Range to reproduce from the entries below: the line with "banks are shared", the line with "14. Tile 7, with", and every line in between. Give them exactly and give nothing else.

------ Task inputs ------

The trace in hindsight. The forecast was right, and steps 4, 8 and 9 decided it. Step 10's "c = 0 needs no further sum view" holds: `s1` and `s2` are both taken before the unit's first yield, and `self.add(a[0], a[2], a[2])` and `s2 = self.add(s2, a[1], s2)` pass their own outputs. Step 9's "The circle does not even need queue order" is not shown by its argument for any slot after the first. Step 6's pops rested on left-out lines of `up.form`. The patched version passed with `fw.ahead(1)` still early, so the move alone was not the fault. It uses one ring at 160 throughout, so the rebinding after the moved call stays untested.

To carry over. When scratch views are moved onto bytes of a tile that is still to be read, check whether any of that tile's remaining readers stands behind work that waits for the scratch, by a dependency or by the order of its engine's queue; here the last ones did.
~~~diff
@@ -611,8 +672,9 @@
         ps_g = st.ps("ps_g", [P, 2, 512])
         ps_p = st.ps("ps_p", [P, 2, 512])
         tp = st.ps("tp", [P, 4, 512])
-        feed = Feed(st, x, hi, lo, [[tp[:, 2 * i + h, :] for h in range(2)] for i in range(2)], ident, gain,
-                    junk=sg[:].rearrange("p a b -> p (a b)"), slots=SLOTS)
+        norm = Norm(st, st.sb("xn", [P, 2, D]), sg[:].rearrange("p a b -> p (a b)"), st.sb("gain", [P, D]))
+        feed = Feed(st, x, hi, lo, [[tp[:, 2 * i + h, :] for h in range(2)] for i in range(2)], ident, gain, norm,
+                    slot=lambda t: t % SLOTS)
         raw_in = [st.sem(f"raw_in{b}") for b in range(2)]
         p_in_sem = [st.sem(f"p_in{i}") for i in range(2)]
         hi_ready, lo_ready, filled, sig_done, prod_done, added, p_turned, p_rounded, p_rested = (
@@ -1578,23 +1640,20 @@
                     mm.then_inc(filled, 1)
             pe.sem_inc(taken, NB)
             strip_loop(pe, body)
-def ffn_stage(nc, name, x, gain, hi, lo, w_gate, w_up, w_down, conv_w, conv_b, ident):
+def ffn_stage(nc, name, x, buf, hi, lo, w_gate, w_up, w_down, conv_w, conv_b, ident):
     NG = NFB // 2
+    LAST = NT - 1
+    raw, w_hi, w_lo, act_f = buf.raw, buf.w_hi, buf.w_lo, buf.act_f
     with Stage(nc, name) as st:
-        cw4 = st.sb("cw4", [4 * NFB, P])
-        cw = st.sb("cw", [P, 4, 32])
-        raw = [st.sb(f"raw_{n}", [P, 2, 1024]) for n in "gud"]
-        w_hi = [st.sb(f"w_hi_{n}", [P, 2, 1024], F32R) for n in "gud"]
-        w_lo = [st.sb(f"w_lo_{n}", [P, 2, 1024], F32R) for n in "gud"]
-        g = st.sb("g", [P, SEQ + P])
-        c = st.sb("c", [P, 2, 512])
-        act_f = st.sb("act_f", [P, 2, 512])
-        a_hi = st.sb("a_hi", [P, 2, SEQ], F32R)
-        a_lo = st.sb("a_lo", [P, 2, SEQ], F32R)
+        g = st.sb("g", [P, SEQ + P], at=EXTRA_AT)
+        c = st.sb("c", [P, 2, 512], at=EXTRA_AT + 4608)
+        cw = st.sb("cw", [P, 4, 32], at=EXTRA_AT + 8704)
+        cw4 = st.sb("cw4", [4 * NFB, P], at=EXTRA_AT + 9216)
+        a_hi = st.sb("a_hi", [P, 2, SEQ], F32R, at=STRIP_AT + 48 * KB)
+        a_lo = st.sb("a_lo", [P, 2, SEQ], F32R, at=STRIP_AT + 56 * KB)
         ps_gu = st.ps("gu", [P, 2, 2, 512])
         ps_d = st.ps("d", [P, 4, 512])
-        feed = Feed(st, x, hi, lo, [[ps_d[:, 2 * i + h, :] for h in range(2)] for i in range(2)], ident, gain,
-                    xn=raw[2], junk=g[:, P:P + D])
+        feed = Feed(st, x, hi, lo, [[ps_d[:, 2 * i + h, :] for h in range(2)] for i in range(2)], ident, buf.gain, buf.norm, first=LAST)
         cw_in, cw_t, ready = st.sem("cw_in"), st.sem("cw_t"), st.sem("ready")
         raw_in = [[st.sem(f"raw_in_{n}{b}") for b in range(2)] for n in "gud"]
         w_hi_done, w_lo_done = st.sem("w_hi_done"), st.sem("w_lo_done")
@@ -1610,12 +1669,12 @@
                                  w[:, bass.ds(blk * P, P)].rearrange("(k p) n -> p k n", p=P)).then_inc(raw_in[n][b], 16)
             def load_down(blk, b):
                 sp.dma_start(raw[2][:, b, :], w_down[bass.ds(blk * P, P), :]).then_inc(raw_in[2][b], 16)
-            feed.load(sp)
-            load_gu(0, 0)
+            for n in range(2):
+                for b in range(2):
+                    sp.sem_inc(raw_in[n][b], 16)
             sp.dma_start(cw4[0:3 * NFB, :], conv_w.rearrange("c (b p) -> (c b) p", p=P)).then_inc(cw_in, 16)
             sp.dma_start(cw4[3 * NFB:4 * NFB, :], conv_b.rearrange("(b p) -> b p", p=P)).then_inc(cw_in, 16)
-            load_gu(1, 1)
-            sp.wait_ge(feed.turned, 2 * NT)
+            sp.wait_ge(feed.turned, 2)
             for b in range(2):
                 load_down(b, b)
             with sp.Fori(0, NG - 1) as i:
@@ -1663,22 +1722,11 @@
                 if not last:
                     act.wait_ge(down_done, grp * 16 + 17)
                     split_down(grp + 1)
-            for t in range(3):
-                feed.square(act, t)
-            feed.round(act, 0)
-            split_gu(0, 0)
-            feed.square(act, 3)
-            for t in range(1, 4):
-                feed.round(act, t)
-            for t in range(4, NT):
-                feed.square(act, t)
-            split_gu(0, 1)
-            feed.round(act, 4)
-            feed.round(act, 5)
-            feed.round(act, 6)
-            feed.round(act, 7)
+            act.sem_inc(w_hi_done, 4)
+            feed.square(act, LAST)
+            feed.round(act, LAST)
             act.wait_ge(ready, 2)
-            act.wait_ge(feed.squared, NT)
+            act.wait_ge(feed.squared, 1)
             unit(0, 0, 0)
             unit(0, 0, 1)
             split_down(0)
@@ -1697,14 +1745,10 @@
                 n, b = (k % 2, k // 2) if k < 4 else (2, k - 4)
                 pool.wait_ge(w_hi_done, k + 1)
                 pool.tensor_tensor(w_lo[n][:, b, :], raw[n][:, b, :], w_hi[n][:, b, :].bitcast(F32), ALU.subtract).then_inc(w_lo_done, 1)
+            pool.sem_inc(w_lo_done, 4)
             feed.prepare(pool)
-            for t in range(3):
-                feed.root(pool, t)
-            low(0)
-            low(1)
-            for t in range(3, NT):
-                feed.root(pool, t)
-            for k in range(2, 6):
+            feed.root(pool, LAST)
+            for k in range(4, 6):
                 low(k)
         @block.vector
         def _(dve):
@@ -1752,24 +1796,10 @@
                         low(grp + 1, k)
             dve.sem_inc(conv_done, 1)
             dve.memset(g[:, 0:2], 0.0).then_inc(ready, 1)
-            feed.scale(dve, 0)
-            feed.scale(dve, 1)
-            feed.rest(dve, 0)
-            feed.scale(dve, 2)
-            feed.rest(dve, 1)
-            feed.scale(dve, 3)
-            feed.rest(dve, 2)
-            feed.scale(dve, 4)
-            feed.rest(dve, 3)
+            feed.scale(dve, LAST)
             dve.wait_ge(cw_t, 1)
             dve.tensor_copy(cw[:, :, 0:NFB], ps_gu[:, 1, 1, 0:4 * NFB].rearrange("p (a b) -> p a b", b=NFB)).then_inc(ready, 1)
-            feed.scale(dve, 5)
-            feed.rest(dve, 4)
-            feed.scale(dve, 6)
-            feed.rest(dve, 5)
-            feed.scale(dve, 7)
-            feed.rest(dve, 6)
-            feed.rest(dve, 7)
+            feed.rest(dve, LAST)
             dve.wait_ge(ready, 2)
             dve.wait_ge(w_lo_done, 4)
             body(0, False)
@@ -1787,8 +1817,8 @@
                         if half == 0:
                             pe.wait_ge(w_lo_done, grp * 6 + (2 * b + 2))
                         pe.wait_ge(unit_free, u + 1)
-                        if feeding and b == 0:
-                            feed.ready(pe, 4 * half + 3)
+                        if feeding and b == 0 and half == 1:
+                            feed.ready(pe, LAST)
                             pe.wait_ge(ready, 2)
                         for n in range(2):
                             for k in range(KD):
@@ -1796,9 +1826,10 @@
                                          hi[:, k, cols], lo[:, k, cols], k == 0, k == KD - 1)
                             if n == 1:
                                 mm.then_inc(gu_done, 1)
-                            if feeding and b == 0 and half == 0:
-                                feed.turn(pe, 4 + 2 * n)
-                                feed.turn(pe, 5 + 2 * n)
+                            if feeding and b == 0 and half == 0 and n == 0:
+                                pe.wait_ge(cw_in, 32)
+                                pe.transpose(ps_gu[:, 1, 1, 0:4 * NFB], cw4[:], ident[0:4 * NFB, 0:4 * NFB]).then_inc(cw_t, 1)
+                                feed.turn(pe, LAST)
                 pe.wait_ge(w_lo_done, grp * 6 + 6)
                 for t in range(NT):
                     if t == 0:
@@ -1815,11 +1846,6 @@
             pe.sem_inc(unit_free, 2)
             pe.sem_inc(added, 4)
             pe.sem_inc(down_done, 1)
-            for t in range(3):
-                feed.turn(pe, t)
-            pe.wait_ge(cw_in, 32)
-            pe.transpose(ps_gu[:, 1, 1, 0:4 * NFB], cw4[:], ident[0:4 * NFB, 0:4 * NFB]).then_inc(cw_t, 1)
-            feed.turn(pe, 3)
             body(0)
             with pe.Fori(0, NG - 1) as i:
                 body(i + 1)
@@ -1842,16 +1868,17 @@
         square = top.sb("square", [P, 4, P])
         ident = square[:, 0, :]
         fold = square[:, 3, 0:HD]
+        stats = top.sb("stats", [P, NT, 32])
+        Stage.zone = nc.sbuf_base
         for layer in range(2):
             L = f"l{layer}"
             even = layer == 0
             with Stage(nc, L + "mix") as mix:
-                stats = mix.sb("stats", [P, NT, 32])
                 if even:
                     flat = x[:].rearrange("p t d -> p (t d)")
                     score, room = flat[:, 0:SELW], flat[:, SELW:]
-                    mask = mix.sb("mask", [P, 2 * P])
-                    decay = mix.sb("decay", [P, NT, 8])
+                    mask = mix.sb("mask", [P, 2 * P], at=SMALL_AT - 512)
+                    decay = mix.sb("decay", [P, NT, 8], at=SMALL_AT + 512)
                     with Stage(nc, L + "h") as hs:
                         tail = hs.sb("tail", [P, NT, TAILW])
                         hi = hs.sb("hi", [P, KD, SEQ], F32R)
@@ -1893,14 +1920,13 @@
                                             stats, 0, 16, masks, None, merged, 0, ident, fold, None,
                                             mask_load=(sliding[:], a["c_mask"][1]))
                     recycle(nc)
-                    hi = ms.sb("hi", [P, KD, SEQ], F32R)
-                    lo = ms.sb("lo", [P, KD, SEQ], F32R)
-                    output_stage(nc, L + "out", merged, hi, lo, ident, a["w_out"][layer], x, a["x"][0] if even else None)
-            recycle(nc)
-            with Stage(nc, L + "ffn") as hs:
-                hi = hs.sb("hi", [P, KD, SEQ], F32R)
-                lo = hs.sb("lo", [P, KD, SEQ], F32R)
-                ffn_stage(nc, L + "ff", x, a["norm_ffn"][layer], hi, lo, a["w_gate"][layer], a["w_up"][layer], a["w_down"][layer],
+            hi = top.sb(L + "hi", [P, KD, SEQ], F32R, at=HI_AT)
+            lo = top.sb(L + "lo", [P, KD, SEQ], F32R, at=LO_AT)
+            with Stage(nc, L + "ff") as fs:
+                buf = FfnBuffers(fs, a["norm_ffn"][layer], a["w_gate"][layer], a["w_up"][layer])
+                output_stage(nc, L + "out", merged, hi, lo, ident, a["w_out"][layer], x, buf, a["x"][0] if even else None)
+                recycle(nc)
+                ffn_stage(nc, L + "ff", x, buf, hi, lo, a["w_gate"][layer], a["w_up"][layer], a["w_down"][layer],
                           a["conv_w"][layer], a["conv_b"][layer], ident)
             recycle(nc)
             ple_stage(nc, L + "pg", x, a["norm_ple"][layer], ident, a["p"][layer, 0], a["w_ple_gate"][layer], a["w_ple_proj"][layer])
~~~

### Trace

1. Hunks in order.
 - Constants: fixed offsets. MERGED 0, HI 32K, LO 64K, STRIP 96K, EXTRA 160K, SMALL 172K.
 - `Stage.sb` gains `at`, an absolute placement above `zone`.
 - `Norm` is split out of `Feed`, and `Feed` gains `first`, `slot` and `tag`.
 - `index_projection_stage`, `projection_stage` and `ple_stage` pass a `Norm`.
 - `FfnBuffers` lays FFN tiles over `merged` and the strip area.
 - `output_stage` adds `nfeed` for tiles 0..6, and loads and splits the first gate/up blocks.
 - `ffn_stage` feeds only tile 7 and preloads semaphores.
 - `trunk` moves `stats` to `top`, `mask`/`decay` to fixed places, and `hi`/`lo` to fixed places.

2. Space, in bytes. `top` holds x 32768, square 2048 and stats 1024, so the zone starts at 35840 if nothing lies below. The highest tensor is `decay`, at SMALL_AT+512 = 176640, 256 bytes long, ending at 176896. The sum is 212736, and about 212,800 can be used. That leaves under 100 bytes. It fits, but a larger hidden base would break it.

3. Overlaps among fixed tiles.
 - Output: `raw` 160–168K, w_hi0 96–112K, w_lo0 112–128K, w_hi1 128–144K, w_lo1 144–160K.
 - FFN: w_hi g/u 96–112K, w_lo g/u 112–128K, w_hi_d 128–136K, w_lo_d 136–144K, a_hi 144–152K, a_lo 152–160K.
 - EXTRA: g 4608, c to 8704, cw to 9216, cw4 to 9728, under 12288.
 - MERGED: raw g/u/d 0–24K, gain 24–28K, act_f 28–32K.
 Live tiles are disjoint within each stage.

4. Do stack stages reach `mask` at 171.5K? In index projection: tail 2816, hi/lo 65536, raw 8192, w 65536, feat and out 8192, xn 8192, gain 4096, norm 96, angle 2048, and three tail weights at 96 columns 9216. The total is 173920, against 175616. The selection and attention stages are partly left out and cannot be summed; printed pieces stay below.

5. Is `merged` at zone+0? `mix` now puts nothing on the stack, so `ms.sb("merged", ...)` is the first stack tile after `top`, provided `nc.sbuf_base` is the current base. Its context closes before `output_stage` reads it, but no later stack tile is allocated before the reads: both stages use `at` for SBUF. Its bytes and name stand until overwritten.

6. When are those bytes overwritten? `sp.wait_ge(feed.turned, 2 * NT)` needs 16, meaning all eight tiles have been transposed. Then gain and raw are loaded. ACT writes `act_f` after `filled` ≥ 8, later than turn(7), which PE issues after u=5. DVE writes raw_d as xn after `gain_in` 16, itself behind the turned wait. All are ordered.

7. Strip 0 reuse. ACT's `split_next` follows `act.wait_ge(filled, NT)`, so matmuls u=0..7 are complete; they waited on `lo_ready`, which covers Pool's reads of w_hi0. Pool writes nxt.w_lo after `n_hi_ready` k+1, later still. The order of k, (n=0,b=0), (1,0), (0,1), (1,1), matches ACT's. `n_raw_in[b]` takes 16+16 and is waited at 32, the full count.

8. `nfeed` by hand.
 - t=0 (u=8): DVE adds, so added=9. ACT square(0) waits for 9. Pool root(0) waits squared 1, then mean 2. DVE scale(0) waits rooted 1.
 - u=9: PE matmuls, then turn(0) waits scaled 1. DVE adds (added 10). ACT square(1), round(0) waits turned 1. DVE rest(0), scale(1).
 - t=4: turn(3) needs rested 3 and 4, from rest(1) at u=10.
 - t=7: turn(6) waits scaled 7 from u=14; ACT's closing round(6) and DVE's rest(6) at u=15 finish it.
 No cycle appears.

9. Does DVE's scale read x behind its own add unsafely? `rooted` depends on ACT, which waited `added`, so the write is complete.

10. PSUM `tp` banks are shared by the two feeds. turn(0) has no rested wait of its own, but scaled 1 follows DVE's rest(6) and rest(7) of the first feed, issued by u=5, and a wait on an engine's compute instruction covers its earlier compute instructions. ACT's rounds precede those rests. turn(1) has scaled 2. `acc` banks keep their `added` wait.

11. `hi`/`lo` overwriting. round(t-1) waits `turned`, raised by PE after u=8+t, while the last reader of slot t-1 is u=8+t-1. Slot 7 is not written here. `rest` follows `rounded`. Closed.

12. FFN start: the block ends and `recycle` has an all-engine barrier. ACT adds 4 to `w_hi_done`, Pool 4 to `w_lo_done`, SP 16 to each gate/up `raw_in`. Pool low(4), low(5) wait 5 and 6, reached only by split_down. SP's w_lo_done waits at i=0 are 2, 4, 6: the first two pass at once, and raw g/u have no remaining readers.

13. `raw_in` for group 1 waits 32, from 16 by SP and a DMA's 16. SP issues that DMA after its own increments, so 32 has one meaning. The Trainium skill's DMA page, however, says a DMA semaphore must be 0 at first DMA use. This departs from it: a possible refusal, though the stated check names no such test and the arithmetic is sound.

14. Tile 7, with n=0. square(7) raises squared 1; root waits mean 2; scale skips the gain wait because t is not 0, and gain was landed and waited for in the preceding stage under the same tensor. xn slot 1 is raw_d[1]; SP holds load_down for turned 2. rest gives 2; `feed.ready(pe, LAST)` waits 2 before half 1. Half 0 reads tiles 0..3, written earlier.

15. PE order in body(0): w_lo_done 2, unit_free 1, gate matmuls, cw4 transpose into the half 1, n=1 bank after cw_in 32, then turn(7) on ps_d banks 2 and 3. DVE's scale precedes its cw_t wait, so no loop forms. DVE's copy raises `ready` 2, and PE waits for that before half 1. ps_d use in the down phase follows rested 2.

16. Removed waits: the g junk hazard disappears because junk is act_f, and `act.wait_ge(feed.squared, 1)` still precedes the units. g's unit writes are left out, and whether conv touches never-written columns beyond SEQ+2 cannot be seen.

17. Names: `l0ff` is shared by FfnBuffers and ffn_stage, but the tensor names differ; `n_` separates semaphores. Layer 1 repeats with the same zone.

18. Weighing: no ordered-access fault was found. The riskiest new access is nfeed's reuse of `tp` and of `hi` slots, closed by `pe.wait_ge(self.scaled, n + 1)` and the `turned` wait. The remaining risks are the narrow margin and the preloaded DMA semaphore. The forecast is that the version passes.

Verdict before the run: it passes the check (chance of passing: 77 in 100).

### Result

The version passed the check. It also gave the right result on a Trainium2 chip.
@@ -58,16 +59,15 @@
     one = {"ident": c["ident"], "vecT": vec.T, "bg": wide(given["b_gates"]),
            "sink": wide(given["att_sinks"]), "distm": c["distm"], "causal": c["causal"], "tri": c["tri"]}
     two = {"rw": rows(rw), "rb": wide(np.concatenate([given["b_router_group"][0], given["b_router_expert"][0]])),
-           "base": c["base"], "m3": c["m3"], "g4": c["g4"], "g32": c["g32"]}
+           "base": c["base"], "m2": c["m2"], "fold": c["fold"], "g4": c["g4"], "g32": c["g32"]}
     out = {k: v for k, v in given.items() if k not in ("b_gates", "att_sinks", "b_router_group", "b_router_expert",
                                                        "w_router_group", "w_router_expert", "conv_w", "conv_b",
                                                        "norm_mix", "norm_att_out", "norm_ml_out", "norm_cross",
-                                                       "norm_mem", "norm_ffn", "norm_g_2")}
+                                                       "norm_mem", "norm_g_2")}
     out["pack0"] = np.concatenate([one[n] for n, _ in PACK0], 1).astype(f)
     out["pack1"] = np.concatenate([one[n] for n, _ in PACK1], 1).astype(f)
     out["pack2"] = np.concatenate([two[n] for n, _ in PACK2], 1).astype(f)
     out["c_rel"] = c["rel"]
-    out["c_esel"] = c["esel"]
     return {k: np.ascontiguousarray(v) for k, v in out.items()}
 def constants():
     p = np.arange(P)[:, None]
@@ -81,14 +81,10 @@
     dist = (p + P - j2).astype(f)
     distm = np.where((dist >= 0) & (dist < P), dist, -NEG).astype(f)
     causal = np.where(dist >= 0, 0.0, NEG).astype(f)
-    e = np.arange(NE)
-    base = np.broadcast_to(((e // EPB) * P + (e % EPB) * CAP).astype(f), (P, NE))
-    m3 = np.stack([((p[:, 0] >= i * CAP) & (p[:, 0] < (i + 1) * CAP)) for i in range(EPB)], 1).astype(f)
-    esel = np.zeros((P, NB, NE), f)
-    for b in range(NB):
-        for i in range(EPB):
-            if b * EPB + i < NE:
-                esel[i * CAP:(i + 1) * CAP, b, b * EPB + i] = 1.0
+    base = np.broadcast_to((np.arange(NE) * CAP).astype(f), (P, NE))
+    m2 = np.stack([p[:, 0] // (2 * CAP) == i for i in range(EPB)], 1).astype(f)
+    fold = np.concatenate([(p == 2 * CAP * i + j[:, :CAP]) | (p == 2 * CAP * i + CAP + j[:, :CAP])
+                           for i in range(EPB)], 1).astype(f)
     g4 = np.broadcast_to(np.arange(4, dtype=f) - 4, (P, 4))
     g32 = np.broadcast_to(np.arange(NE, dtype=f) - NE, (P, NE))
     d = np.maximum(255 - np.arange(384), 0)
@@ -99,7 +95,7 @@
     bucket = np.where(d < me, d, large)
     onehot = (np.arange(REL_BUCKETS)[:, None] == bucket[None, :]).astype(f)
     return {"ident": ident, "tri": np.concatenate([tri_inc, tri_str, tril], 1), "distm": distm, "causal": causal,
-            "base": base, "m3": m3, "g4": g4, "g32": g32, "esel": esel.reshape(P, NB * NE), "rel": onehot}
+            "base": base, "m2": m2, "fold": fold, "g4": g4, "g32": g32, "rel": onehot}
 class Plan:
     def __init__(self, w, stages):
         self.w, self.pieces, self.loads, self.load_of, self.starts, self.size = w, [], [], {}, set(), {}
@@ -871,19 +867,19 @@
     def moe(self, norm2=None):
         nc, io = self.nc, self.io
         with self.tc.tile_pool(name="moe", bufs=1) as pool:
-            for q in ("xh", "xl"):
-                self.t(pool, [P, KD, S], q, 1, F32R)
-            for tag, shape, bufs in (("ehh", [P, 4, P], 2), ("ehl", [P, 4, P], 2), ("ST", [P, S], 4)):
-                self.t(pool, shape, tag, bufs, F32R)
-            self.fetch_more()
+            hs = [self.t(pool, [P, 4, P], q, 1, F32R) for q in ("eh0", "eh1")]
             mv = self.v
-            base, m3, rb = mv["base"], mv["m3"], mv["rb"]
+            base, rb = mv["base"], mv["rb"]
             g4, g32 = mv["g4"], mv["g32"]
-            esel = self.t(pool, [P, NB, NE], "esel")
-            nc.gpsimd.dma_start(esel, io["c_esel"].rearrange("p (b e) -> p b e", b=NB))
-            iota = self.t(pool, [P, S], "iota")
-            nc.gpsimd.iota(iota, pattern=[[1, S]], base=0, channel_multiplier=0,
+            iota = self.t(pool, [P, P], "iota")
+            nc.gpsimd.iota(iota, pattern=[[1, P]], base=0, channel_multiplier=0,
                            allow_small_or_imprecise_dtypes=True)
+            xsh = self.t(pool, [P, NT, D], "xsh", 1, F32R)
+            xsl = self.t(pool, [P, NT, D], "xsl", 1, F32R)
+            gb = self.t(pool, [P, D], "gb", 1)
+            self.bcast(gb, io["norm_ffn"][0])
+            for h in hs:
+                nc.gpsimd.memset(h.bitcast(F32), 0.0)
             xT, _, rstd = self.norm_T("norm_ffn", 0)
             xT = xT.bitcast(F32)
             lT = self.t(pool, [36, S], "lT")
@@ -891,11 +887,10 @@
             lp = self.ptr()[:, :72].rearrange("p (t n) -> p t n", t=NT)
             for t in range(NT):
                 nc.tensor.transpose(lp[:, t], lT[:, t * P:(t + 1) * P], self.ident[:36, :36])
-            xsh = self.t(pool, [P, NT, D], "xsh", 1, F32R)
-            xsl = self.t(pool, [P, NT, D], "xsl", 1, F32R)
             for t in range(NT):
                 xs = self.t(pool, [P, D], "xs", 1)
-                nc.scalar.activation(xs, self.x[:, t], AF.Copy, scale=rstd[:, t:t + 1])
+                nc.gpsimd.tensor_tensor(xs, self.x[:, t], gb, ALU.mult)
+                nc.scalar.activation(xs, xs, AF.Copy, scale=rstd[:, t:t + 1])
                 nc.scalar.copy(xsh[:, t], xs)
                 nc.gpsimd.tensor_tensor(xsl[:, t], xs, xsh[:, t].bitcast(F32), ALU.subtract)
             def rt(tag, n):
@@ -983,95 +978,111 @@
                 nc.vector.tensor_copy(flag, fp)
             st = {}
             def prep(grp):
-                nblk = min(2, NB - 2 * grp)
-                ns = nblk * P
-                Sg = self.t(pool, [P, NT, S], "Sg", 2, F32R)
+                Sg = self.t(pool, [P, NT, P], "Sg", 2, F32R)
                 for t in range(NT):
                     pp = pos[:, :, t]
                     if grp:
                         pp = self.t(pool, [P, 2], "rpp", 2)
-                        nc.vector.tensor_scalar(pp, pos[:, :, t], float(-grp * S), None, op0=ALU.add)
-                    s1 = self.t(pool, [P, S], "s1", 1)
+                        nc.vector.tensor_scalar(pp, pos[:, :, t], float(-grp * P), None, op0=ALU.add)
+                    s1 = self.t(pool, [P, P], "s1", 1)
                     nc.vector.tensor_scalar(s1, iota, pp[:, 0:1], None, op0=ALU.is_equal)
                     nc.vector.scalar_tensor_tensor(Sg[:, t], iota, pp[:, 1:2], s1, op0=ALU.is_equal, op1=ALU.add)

------

## Written response
10. PSUM `tp` banks are shared by the two feeds. turn(0) has no rested wait of its own, but scaled 1 follows DVE's rest(6) and rest(7) of the first feed, issued by u=5, and a wait on an engine's compute instruction covers its earlier compute instructions. ACT's rounds precede those rests. turn(1) has scaled 2. `acc` banks keep their `added` wait.

11. `hi`/`lo` overwriting. round(t-1) waits `turned`, raised by PE after u=8+t, while the last reader of slot t-1 is u=8+t-1. Slot 7 is not written here. `rest` follows `rounded`. Closed.

12. FFN start: the block ends and `recycle` has an all-engine barrier. ACT adds 4 to `w_hi_done`, Pool 4 to `w_lo_done`, SP 16 to each gate/up `raw_in`. Pool low(4), low(5) wait 5 and 6, reached only by split_down. SP's w_lo_done waits at i=0 are 2, 4, 6: the first two pass at once, and raw g/u have no remaining readers.

13. `raw_in` for group 1 waits 32, from 16 by SP and a DMA's 16. SP issues that DMA after its own increments, so 32 has one meaning. The Trainium skill's DMA page, however, says a DMA semaphore must be 0 at first DMA use. This departs from it: a possible refusal, though the stated check names no such test and the arithmetic is sound.

14. Tile 7, with n=0. square(7) raises squared 1; root waits mean 2; scale skips the gain wait because t is not 0, and gain was landed and waited for in the preceding stage under the same tensor. xn slot 1 is raw_d[1]; SP holds load_down for turned 2. rest gives 2; `feed.ready(pe, LAST)` waits 2 before half 1. Half 0 reads tiles 0..3, written earlier.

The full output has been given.